==== Input data ====

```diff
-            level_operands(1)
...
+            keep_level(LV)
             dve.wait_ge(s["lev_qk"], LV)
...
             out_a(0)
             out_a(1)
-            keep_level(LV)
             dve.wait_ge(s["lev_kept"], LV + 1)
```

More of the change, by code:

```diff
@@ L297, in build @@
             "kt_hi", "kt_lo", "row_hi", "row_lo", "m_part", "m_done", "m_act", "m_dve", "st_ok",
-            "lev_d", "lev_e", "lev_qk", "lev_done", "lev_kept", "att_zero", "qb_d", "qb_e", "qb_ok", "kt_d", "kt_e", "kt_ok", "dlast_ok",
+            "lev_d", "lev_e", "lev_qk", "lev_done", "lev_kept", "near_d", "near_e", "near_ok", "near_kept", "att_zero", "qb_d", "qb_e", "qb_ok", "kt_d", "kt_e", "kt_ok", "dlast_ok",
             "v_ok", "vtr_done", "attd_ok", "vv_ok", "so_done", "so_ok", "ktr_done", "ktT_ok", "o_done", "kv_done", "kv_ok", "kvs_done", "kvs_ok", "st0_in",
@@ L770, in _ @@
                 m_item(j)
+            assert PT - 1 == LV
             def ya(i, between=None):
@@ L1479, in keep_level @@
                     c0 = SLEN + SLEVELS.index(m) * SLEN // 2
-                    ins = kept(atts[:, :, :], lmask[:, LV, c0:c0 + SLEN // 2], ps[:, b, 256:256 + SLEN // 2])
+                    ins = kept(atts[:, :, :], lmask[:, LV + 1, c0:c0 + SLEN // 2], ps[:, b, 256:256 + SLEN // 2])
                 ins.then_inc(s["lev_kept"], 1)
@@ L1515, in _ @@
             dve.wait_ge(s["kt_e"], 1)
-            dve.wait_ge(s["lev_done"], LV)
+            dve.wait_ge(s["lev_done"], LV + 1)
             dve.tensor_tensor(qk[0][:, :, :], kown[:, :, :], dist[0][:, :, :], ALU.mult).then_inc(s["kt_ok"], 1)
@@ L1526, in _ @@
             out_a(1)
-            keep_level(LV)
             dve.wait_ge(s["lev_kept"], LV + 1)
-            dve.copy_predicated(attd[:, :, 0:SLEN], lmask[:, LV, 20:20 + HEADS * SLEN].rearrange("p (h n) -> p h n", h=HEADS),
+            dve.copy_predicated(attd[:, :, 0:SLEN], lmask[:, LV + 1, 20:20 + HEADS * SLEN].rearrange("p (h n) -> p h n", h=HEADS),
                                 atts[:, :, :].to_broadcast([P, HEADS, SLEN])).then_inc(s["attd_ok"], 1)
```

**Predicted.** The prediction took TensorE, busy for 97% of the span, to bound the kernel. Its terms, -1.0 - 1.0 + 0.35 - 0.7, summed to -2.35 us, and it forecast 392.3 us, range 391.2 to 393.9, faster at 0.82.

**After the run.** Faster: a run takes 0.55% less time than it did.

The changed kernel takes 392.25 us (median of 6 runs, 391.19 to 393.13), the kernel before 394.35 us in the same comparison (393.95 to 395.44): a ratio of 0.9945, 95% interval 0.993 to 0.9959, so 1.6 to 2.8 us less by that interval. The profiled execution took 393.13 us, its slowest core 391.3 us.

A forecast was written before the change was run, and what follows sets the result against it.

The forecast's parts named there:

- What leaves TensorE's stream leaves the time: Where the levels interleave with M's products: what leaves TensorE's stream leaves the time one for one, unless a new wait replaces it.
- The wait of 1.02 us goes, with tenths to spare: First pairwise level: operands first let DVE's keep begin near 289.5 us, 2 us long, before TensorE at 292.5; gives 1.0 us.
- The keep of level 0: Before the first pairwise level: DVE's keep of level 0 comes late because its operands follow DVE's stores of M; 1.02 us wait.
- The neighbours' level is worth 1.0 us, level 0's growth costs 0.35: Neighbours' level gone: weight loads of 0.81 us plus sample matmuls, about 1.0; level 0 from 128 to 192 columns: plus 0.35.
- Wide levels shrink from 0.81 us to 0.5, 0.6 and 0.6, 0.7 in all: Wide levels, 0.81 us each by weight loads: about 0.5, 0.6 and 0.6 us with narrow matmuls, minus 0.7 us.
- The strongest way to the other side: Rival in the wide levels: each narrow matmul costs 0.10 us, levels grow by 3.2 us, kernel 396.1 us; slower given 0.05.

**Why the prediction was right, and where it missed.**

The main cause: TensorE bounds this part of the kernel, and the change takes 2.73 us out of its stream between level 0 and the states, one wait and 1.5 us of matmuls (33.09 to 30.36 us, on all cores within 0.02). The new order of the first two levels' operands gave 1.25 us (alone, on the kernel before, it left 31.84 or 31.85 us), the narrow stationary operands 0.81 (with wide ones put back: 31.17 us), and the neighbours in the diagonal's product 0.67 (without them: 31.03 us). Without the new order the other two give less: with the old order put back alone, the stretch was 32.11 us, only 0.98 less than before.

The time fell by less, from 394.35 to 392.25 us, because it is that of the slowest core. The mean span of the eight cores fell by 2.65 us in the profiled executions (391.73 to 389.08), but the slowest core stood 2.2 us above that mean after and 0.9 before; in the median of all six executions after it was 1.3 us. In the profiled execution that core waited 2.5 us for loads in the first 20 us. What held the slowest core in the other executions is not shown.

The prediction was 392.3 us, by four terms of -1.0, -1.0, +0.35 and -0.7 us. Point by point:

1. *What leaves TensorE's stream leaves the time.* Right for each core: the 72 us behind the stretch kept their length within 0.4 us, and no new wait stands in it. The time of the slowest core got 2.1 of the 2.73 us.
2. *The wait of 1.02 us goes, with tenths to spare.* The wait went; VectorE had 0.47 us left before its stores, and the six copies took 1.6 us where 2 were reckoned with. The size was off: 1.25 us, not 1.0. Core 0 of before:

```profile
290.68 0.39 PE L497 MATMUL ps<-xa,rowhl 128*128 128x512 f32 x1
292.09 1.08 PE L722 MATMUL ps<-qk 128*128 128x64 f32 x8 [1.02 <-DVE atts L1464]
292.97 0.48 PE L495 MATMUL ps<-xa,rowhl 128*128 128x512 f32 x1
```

====

• **Exercise prompt**: This exercise calls for the entries to be restated exactly.

• **Task answer**:
```diff
-            level_operands(1)
...
+            keep_level(LV)
             dve.wait_ge(s["lev_qk"], LV)
...
             out_a(0)
             out_a(1)
-            keep_level(LV)
             dve.wait_ge(s["lev_kept"], LV + 1)
```

More of the change, by code:

```diff
@@ L297, in build @@
             "kt_hi", "kt_lo", "row_hi", "row_lo", "m_part", "m_done", "m_act", "m_dve", "st_ok",
-            "lev_d", "lev_e", "lev_qk", "lev_done", "lev_kept", "att_zero", "qb_d", "qb_e", "qb_ok", "kt_d", "kt_e", "kt_ok", "dlast_ok",
+            "lev_d", "lev_e", "lev_qk", "lev_done", "lev_kept", "near_d", "near_e", "near_ok", "near_kept", "att_zero", "qb_d", "qb_e", "qb_ok", "kt_d", "kt_e", "kt_ok", "dlast_ok",
             "v_ok", "vtr_done", "attd_ok", "vv_ok", "so_done", "so_ok", "ktr_done", "ktT_ok", "o_done", "kv_done", "kv_ok", "kvs_done", "kvs_ok", "st0_in",
@@ L770, in _ @@
                 m_item(j)
+            assert PT - 1 == LV
             def ya(i, between=None):
@@ L1479, in keep_level @@
                     c0 = SLEN + SLEVELS.index(m) * SLEN // 2
-                    ins = kept(atts[:, :, :], lmask[:, LV, c0:c0 + SLEN // 2], ps[:, b, 256:256 + SLEN // 2])
+                    ins = kept(atts[:, :, :], lmask[:, LV + 1, c0:c0 + SLEN // 2], ps[:, b, 256:256 + SLEN // 2])
                 ins.then_inc(s["lev_kept"], 1)
@@ L1515, in _ @@
             dve.wait_ge(s["kt_e"], 1)
-            dve.wait_ge(s["lev_done"], LV)
+            dve.wait_ge(s["lev_done"], LV + 1)
             dve.tensor_tensor(qk[0][:, :, :], kown[:, :, :], dist[0][:, :, :], ALU.mult).then_inc(s["kt_ok"], 1)
@@ L1526, in _ @@
             out_a(1)
-            keep_level(LV)
             dve.wait_ge(s["lev_kept"], LV + 1)
-            dve.copy_predicated(attd[:, :, 0:SLEN], lmask[:, LV, 20:20 + HEADS * SLEN].rearrange("p (h n) -> p h n", h=HEADS),
+            dve.copy_predicated(attd[:, :, 0:SLEN], lmask[:, LV + 1, 20:20 + HEADS * SLEN].rearrange("p (h n) -> p h n", h=HEADS),
                                 atts[:, :, :].to_broadcast([P, HEADS, SLEN])).then_inc(s["attd_ok"], 1)
```

**Predicted.** The prediction took TensorE, busy for 97% of the span, to bound the kernel. Its terms, -1.0 - 1.0 + 0.35 - 0.7, summed to -2.35 us, and it forecast 392.3 us, range 391.2 to 393.9, faster at 0.82.

**After the run.** Faster: a run takes 0.55% less time than it did.

The changed kernel takes 392.25 us (median of 6 runs, 391.19 to 393.13), the kernel before 394.35 us in the same comparison (393.95 to 395.44): a ratio of 0.9945, 95% interval 0.993 to 0.9959, so 1.6 to 2.8 us less by that interval. The profiled execution took 393.13 us, its slowest core 391.3 us.

A forecast was written before the change was run, and what follows sets the result against it.

The forecast's parts named there:

- What leaves TensorE's stream leaves the time: Where the levels interleave with M's products: what leaves TensorE's stream leaves the time one for one, unless a new wait replaces it.
- The wait of 1.02 us goes, with tenths to spare: First pairwise level: operands first let DVE's keep begin near 289.5 us, 2 us long, before TensorE at 292.5; gives 1.0 us.
- The keep of level 0: Before the first pairwise level: DVE's keep of level 0 comes late because its operands follow DVE's stores of M; 1.02 us wait.
- The neighbours' level is worth 1.0 us, level 0's growth costs 0.35: Neighbours' level gone: weight loads of 0.81 us plus sample matmuls, about 1.0; level 0 from 128 to 192 columns: plus 0.35.
- Wide levels shrink from 0.81 us to 0.5, 0.6 and 0.6, 0.7 in all: Wide levels, 0.81 us each by weight loads: about 0.5, 0.6 and 0.6 us with narrow matmuls, minus 0.7 us.
- The strongest way to the other side: Rival in the wide levels: each narrow matmul costs 0.10 us, levels grow by 3.2 us, kernel 396.1 us; slower given 0.05.

**Why the prediction was right, and where it missed.**

The main cause: TensorE bounds this part of the kernel, and the change takes 2.73 us out of its stream between level 0 and the states, one wait and 1.5 us of matmuls (33.09 to 30.36 us, on all cores within 0.02). The new order of the first two levels' operands gave 1.25 us (alone, on the kernel before, it left 31.84 or 31.85 us), the narrow stationary operands 0.81 (with wide ones put back: 31.17 us), and the neighbours in the diagonal's product 0.67 (without them: 31.03 us). Without the new order the other two give less: with the old order put back alone, the stretch was 32.11 us, only 0.98 less than before.

The time fell by less, from 394.35 to 392.25 us, because it is that of the slowest core. The mean span of the eight cores fell by 2.65 us in the profiled executions (391.73 to 389.08), but the slowest core stood 2.2 us above that mean after and 0.9 before; in the median of all six executions after it was 1.3 us. In the profiled execution that core waited 2.5 us for loads in the first 20 us. What held the slowest core in the other executions is not shown.

The prediction was 392.3 us, by four terms of -1.0, -1.0, +0.35 and -0.7 us. Point by point:

1. *What leaves TensorE's stream leaves the time.* Right for each core: the 72 us behind the stretch kept their length within 0.4 us, and no new wait stands in it. The time of the slowest core got 2.1 of the 2.73 us.
2. *The wait of 1.02 us goes, with tenths to spare.* The wait went; VectorE had 0.47 us left before its stores, and the six copies took 1.6 us where 2 were reckoned with. The size was off: 1.25 us, not 1.0. Core 0 of before:

```profile
290.68 0.39 PE L497 MATMUL ps<-xa,rowhl 128*128 128x512 f32 x1
292.09 1.08 PE L722 MATMUL ps<-qk 128*128 128x64 f32 x8 [1.02 <-DVE atts L1464]
292.97 0.48 PE L495 MATMUL ps<-xa,rowhl 128*128 128x512 f32 x1
```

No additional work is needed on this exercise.